Repeat only the stretch of lines below that runs from the line with "yet to issue." through the line with "each other's count.", unaltered.

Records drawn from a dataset
*** Begin section ***

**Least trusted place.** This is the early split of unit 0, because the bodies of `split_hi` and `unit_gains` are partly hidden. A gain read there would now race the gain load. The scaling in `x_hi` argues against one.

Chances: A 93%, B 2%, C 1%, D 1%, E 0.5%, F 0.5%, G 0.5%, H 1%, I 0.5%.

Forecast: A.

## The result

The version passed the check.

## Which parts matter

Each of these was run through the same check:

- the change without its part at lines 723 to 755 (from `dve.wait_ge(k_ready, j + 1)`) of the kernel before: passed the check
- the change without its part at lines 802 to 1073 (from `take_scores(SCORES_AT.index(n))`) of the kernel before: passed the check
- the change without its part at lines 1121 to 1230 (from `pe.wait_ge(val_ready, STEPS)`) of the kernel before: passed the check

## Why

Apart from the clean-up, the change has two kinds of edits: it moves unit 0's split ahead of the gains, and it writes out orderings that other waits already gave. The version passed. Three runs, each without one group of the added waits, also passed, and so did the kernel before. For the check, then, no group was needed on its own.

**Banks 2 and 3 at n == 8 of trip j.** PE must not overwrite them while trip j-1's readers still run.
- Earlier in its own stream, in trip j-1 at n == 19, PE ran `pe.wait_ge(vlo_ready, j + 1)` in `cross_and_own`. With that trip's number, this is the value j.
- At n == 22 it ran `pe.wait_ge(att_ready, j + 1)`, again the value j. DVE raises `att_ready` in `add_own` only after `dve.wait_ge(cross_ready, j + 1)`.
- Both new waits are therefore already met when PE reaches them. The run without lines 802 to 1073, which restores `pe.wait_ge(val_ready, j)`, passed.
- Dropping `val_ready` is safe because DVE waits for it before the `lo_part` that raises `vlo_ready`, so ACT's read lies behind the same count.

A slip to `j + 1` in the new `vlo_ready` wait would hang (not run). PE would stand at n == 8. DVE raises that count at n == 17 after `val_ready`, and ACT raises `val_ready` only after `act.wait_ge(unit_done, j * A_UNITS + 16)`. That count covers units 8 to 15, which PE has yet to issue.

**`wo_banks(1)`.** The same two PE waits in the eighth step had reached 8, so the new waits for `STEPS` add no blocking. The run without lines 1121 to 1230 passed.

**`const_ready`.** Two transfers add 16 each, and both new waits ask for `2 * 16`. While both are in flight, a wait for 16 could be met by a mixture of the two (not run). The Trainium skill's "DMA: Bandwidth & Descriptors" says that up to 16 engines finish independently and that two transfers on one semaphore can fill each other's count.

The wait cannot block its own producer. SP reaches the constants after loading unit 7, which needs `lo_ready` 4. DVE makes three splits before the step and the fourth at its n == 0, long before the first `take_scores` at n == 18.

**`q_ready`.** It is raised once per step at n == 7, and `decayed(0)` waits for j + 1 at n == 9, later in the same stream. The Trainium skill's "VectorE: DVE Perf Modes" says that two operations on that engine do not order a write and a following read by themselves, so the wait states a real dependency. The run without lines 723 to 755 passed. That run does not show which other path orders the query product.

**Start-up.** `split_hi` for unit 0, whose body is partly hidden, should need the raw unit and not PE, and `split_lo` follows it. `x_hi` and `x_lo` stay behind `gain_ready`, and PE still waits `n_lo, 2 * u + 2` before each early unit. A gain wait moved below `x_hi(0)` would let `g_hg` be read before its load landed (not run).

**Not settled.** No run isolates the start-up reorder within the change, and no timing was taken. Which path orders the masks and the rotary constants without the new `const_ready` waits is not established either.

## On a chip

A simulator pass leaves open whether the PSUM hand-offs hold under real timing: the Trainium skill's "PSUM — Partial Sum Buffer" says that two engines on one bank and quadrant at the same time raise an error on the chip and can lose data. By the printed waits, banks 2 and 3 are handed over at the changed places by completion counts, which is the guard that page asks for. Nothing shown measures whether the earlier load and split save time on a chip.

*** End section ***

→ **Output of the task**:
A slip to `j + 1` in the new `vlo_ready` wait would hang (not run). PE would stand at n == 8. DVE raises that count at n == 17 after `val_ready`, and ACT raises `val_ready` only after `act.wait_ge(unit_done, j * A_UNITS + 16)`. That count covers units 8 to 15, which PE has yet to issue.

**`wo_banks(1)`.** The same two PE waits in the eighth step had reached 8, so the new waits for `STEPS` add no blocking. The run without lines 1121 to 1230 passed.

**`const_ready`.** Two transfers add 16 each, and both new waits ask for `2 * 16`. While both are in flight, a wait for 16 could be met by a mixture of the two (not run). The Trainium skill's "DMA: Bandwidth & Descriptors" says that up to 16 engines finish independently and that two transfers on one semaphore can fill each other's count.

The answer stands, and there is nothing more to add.